§ What to produce
Go line by line through the records below. Copy whichever lines contain the string "bitcast".

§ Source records

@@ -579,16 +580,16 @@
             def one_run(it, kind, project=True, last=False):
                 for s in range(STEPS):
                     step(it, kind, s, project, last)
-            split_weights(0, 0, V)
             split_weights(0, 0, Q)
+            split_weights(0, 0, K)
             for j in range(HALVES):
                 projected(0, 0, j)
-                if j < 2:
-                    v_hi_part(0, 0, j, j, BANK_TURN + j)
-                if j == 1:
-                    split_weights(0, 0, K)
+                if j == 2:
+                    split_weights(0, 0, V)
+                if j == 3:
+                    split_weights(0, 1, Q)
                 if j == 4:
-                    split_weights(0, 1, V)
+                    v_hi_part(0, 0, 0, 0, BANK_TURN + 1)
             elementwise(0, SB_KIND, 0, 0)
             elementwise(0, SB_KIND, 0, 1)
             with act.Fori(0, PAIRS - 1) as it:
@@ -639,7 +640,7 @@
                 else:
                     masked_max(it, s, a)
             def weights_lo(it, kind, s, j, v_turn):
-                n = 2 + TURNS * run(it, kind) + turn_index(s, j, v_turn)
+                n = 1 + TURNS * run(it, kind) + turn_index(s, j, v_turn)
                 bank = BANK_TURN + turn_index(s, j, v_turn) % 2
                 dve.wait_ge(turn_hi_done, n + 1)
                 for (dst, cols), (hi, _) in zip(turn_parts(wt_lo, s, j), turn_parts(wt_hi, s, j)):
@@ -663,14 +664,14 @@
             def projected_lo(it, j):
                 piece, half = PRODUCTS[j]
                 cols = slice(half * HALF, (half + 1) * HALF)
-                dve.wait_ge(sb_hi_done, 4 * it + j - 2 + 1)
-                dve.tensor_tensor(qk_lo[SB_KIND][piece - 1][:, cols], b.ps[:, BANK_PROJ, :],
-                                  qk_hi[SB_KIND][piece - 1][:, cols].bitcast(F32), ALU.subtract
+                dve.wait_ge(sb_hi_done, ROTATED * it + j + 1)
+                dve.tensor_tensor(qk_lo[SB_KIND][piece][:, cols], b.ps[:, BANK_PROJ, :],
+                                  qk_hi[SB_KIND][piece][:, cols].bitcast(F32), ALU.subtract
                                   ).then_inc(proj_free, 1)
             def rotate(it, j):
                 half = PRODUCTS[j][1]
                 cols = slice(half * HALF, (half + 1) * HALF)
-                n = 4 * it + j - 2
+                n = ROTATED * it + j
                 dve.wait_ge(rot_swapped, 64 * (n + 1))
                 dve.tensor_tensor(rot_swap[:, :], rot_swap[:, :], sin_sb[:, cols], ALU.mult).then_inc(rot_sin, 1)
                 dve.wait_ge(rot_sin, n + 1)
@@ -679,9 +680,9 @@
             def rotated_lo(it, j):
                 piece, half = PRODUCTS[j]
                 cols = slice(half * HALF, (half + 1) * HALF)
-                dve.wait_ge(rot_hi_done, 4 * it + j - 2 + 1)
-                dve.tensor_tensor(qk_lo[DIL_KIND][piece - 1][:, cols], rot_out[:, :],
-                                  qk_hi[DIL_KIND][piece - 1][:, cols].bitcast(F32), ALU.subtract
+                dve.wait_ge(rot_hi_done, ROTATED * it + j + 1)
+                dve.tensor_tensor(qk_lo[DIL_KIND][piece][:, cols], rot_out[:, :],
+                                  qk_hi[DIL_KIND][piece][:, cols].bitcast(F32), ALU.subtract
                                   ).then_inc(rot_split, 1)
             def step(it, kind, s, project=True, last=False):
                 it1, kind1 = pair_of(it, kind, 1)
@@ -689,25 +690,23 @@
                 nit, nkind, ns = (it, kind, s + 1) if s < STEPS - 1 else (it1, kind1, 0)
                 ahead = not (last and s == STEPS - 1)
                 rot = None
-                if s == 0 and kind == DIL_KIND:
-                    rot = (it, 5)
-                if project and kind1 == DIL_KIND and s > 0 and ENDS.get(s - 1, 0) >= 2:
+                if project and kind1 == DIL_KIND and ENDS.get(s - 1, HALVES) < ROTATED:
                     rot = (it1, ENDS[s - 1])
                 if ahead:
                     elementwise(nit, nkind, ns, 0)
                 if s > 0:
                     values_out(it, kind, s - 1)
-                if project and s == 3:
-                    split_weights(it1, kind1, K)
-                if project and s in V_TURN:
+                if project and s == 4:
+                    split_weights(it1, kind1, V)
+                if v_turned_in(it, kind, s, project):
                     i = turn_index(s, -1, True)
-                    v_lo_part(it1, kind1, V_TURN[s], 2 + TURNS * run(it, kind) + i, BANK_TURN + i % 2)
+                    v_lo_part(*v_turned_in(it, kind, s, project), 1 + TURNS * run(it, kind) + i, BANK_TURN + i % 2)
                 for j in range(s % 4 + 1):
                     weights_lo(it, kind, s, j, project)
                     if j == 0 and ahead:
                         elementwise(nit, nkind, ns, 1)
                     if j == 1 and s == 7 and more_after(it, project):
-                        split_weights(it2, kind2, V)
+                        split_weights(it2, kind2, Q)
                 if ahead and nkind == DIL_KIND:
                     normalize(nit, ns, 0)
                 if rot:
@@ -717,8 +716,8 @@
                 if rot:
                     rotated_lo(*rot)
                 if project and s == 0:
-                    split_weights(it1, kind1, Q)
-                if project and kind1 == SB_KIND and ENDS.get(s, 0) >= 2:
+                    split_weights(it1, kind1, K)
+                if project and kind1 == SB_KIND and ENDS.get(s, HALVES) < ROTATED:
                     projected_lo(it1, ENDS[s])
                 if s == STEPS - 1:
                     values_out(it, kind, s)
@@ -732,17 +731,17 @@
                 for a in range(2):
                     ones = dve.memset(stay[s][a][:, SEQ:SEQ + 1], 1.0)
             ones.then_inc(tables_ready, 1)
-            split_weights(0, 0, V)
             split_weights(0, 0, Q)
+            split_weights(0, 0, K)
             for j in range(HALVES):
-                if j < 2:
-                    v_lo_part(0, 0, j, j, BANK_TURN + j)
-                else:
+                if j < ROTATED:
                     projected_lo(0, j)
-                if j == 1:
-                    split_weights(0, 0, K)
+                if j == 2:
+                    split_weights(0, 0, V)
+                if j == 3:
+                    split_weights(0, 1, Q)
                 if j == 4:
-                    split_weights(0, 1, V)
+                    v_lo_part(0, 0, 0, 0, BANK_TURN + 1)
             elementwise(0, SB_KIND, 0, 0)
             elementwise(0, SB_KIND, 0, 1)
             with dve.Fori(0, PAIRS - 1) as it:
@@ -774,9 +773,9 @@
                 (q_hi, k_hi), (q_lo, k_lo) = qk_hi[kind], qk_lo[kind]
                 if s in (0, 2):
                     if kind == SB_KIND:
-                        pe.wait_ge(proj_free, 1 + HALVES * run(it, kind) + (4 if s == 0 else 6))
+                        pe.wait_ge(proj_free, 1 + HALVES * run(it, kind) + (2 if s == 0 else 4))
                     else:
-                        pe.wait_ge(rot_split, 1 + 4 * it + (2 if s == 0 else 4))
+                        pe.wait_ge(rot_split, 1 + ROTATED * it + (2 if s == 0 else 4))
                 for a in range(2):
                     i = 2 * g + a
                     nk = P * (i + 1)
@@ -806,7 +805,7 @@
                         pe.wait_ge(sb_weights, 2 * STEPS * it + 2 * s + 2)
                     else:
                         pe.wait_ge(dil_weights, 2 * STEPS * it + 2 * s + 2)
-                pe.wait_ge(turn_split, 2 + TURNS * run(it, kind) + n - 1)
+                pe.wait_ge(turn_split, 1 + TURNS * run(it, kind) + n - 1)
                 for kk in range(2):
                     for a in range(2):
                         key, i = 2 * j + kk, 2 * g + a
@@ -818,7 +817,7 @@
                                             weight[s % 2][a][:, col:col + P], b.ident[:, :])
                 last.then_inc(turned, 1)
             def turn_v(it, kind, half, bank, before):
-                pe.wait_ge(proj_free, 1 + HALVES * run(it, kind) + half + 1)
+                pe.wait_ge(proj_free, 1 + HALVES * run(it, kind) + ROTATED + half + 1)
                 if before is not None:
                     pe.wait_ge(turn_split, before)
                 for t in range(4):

§ Problem solution
-                                  qk_hi[SB_KIND][piece - 1][:, cols].bitcast(F32), ALU.subtract
+                                  qk_hi[SB_KIND][piece][:, cols].bitcast(F32), ALU.subtract
-                                  qk_hi[DIL_KIND][piece - 1][:, cols].bitcast(F32), ALU.subtract
+                                  qk_hi[DIL_KIND][piece][:, cols].bitcast(F32), ALU.subtract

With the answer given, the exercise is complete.